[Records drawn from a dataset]
● ● ● ● ● ● ●

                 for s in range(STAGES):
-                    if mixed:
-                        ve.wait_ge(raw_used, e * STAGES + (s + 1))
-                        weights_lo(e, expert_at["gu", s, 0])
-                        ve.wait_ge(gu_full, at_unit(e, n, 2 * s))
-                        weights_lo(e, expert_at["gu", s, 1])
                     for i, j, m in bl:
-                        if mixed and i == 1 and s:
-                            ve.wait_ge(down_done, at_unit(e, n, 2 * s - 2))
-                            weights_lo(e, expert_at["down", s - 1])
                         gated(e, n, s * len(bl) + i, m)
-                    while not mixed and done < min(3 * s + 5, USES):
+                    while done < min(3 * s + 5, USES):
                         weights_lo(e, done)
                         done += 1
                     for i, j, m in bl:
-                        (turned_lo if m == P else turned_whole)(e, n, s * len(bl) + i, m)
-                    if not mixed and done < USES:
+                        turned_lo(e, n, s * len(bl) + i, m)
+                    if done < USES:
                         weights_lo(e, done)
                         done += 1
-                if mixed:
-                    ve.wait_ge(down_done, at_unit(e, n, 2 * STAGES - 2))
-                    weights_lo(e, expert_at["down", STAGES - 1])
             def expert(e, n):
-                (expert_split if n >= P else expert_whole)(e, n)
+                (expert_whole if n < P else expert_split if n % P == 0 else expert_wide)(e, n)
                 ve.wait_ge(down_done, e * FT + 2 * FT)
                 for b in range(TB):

● ● ● ● ● ● ●

WORK ORDER:
All lines above between those holding "if mixed and" and "while not mixed", inclusive, must be set down unchanged, and no other line may be included.

YOUR RESPONSE:
-                        if mixed and i == 1 and s:
-                            ve.wait_ge(down_done, at_unit(e, n, 2 * s - 2))
-                            weights_lo(e, expert_at["down", s - 1])
                         gated(e, n, s * len(bl) + i, m)
-                    while not mixed and done < min(3 * s + 5, USES):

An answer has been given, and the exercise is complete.